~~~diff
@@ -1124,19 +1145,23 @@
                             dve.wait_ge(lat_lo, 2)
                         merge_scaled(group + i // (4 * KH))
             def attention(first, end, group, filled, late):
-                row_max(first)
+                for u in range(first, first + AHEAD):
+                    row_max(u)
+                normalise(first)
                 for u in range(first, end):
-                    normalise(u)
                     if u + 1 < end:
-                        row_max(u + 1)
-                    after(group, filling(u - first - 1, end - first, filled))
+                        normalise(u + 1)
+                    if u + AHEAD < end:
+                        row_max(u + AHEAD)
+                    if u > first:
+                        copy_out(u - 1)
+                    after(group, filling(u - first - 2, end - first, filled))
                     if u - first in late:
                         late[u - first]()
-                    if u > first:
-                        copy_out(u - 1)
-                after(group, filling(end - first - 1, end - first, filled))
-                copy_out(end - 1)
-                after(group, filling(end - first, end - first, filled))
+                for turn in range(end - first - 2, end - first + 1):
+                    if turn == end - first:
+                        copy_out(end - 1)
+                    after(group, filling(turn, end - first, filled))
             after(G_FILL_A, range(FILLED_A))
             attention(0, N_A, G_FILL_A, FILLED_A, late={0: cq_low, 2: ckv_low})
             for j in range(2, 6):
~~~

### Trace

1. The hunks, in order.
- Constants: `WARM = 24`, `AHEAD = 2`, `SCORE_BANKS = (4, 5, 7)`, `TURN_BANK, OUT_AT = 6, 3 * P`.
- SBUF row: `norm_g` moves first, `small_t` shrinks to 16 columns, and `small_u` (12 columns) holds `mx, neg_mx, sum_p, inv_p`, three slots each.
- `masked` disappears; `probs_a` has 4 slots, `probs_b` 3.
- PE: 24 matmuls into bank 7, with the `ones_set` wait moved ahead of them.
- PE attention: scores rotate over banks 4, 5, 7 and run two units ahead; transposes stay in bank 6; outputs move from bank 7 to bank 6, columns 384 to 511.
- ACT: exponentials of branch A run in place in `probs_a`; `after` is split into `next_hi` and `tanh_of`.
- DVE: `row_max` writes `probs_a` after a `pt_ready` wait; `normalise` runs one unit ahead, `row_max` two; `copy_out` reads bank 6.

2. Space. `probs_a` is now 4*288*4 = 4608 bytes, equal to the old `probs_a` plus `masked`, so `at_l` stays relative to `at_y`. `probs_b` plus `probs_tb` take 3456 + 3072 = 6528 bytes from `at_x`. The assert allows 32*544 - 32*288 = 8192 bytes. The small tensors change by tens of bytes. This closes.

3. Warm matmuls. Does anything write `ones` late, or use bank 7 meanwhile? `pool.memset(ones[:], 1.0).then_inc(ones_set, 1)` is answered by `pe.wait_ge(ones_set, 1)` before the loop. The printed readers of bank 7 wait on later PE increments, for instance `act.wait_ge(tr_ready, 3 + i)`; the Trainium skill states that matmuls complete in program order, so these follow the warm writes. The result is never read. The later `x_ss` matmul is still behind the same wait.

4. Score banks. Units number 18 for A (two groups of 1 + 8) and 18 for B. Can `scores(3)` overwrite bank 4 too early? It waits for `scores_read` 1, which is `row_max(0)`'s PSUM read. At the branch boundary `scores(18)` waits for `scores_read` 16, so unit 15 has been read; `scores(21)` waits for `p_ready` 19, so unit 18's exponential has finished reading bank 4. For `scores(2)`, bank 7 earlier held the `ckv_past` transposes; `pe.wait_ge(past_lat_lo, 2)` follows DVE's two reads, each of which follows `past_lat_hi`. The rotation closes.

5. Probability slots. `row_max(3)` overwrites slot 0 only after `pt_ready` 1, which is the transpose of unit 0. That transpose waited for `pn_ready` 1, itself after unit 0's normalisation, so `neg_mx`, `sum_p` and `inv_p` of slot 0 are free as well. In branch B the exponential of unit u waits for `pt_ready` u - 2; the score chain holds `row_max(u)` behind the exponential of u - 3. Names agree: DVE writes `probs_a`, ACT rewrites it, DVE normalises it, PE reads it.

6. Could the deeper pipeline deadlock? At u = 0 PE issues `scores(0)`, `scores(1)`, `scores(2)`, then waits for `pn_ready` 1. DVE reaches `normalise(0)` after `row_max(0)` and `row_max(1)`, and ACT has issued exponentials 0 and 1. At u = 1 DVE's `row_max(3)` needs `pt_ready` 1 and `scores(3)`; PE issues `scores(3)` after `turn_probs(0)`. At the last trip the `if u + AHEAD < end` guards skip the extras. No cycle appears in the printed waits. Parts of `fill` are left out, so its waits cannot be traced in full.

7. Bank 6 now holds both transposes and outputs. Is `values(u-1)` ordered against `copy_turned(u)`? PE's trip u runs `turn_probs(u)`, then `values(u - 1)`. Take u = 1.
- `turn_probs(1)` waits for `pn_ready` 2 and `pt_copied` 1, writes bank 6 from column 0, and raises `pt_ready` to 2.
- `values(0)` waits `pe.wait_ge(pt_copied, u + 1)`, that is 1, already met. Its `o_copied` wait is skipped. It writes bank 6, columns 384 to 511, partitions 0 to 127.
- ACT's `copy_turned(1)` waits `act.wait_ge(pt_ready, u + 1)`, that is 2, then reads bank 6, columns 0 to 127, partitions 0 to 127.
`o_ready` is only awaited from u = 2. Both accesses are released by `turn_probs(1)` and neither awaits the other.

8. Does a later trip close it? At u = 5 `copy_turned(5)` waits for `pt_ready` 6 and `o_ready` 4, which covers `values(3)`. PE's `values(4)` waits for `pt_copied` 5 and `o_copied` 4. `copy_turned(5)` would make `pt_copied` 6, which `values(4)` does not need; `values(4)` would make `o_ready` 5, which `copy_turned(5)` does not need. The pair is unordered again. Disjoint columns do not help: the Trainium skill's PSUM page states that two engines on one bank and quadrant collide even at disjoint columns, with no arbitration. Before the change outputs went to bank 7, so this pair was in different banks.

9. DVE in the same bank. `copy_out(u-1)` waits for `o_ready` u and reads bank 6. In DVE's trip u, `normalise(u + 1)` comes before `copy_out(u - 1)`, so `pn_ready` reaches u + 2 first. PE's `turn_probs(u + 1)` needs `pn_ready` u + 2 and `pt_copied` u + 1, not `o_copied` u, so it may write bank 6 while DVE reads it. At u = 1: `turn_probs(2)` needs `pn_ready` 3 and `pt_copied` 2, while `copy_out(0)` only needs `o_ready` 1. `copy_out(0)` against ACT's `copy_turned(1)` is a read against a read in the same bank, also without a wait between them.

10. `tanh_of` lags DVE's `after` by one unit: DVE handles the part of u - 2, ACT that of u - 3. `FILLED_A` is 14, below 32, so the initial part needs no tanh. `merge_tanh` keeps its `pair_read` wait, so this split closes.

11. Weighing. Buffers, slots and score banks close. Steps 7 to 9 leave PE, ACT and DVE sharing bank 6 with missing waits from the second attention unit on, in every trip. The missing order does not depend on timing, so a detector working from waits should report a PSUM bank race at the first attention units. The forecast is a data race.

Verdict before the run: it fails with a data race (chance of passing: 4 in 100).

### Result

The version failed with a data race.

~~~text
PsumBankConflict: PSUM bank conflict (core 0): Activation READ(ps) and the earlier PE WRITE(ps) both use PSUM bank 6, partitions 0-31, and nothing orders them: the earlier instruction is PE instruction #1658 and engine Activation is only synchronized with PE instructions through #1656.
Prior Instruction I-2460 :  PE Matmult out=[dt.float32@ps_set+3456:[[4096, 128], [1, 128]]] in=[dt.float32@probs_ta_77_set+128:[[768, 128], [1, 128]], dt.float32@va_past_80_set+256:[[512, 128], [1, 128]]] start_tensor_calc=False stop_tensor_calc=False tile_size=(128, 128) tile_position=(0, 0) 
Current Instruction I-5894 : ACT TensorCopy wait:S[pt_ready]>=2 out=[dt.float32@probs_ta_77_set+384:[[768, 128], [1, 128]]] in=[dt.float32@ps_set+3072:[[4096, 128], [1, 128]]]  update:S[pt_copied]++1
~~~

▬▬▬▬▬▬▬▬▬▬

• _ACTIVITY_
With the line containing "Current Instruction I-5894" as the start and the last line of the material above as the end, copy that run of lines exactly, both ends included, and nothing more.

• _SOLUTION TO THE EXERCISE_
Current Instruction I-5894 : ACT TensorCopy wait:S[pt_ready]>=2 out=[dt.float32@probs_ta_77_set+384:[[768, 128], [1, 128]]] in=[dt.float32@ps_set+3072:[[4096, 128], [1, 128]]]  update:S[pt_copied]++1
~~~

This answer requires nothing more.